__ASSIGNMENT__.
Write down nothing except how many lines in the entries contain "kernel".

++++ EXERCISE DATA

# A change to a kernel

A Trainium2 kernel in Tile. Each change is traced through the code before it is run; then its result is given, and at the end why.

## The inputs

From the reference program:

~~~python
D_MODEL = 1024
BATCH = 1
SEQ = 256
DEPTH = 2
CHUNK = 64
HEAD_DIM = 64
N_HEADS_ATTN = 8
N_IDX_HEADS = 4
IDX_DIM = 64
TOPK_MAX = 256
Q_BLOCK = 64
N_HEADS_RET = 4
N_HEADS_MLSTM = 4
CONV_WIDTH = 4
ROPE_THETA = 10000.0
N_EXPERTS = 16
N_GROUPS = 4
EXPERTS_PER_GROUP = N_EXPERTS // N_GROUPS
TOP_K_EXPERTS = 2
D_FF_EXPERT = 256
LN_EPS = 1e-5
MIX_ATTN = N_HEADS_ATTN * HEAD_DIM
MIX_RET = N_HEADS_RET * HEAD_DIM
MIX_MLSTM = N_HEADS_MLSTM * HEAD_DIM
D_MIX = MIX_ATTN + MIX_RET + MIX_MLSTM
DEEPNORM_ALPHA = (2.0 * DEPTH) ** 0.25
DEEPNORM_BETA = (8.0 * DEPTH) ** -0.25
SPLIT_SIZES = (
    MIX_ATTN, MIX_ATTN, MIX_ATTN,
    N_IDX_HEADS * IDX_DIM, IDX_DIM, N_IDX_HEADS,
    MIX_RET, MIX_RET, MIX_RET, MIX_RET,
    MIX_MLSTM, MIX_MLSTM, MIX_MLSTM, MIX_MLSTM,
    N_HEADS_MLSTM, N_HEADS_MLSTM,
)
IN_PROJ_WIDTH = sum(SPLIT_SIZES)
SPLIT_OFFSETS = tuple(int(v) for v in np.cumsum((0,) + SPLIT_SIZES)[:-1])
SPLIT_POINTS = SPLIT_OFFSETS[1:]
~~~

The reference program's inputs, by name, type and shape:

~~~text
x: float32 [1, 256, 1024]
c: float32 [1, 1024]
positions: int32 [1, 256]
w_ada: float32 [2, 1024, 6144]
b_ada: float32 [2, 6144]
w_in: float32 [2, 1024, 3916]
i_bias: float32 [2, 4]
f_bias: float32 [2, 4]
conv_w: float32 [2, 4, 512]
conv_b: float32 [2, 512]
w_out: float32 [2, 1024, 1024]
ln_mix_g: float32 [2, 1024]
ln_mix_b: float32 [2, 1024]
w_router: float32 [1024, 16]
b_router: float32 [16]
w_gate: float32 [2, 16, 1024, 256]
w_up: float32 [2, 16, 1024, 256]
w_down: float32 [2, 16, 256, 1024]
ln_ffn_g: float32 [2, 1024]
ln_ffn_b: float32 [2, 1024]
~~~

++++++++

__THE COMPLETED TASK__.
2